In the listing below, pick out lines with "Copy".

+-------+

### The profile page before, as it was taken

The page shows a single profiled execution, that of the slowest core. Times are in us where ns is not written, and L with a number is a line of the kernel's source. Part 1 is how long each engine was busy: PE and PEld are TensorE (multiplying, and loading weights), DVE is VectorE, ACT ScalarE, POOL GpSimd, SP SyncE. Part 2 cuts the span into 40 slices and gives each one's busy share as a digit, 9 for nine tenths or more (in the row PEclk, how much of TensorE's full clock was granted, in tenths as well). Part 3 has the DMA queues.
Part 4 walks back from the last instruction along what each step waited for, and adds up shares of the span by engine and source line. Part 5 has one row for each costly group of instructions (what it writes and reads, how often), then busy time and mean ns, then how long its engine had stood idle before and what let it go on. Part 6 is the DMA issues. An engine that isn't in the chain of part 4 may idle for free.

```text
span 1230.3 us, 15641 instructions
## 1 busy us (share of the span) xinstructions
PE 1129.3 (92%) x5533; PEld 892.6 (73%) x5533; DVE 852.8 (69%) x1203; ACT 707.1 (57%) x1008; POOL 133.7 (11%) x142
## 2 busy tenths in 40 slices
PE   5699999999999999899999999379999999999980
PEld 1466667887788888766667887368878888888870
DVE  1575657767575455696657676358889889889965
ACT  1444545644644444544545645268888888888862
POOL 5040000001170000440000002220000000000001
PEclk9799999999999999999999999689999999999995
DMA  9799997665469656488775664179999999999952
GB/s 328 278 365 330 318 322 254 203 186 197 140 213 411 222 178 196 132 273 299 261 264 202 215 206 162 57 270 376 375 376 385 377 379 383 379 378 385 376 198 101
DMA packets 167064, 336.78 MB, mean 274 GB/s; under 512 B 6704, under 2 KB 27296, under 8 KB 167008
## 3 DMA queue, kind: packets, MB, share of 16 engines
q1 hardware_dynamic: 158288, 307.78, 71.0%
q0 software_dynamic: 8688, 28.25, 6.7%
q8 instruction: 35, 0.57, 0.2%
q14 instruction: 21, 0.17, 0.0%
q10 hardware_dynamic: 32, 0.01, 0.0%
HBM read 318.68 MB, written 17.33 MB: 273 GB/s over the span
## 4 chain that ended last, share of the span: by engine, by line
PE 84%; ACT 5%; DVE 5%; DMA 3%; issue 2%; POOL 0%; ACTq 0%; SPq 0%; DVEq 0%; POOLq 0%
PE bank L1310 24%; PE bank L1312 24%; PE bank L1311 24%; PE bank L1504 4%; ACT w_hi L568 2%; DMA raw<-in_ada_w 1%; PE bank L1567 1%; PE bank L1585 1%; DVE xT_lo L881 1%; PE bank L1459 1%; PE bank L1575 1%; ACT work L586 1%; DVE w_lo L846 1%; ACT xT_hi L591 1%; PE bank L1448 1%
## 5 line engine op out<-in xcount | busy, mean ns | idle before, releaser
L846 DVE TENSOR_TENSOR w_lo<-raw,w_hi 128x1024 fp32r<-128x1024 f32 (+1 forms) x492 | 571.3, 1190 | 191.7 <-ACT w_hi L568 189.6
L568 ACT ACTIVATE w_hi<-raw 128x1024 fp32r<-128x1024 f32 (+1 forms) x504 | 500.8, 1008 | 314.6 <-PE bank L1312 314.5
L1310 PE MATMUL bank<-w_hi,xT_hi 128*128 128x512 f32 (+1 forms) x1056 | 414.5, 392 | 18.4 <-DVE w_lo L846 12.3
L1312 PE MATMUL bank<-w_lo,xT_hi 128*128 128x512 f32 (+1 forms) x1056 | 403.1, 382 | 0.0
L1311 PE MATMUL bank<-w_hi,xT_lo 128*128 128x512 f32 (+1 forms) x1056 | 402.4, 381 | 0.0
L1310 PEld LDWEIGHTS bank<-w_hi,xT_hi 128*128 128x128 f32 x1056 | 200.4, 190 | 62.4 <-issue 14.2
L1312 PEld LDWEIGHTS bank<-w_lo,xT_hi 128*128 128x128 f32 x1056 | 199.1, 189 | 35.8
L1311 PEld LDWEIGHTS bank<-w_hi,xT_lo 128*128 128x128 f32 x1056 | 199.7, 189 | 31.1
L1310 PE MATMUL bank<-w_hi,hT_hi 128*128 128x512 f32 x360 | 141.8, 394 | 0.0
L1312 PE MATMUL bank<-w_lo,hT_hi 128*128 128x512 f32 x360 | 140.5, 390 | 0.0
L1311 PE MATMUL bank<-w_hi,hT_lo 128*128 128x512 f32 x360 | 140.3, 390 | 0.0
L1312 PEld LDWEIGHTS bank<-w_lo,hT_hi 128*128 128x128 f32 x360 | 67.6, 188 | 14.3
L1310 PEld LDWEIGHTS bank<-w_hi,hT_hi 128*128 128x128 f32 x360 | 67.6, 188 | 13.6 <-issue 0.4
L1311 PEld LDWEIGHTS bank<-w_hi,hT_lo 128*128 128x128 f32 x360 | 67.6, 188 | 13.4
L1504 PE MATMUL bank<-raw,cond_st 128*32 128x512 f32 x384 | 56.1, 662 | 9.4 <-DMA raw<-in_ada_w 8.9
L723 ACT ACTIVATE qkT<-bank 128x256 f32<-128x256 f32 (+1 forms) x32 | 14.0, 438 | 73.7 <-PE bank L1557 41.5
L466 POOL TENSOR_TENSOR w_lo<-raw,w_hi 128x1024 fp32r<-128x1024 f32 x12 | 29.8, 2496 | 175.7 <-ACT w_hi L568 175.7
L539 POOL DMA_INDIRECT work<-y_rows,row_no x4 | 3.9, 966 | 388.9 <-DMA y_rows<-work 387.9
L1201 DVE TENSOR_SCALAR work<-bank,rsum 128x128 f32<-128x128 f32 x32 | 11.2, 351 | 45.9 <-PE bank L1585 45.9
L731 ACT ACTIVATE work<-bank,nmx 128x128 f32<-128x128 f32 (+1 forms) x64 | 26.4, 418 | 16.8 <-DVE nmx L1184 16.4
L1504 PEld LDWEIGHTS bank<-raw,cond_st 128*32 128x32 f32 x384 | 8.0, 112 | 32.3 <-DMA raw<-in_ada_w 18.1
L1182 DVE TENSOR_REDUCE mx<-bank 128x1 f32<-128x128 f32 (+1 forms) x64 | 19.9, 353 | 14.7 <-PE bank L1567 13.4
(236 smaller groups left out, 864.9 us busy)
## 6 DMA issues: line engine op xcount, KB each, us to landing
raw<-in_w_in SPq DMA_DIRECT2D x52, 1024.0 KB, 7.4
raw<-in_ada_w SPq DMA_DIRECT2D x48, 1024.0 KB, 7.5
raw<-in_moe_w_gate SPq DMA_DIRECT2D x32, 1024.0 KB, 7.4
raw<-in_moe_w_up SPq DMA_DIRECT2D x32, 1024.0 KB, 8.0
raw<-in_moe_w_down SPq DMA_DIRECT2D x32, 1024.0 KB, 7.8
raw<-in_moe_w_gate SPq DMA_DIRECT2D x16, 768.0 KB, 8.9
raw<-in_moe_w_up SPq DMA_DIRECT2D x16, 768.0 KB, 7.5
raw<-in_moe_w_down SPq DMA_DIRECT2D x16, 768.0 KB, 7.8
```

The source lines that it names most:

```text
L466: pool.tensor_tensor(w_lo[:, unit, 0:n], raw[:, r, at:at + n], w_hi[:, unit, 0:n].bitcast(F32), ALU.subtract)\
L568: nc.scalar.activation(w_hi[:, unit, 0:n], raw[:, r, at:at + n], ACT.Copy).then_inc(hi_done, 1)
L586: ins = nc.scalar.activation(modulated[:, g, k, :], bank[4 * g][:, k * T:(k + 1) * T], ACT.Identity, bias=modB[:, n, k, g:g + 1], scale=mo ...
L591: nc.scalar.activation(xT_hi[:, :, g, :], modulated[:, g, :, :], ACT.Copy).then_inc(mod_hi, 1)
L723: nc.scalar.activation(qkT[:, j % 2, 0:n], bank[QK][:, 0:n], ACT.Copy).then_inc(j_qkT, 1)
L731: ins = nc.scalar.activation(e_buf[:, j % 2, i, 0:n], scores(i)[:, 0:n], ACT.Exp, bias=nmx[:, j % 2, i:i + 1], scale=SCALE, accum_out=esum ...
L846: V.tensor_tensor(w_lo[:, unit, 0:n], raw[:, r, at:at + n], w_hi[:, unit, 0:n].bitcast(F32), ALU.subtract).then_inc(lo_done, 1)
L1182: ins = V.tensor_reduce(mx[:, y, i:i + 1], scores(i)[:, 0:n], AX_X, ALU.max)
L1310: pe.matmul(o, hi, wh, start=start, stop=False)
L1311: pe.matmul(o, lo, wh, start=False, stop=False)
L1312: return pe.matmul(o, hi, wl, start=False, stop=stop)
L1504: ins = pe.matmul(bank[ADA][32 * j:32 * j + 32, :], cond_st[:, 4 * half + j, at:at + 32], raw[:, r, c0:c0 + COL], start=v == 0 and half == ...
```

+-------+

### Result of the task
L568: nc.scalar.activation(w_hi[:, unit, 0:n], raw[:, r, at:at + n], ACT.Copy).then_inc(hi_done, 1)
L591: nc.scalar.activation(xT_hi[:, :, g, :], modulated[:, g, :, :], ACT.Copy).then_inc(mod_hi, 1)
L723: nc.scalar.activation(qkT[:, j % 2, 0:n], bank[QK][:, 0:n], ACT.Copy).then_inc(j_qkT, 1)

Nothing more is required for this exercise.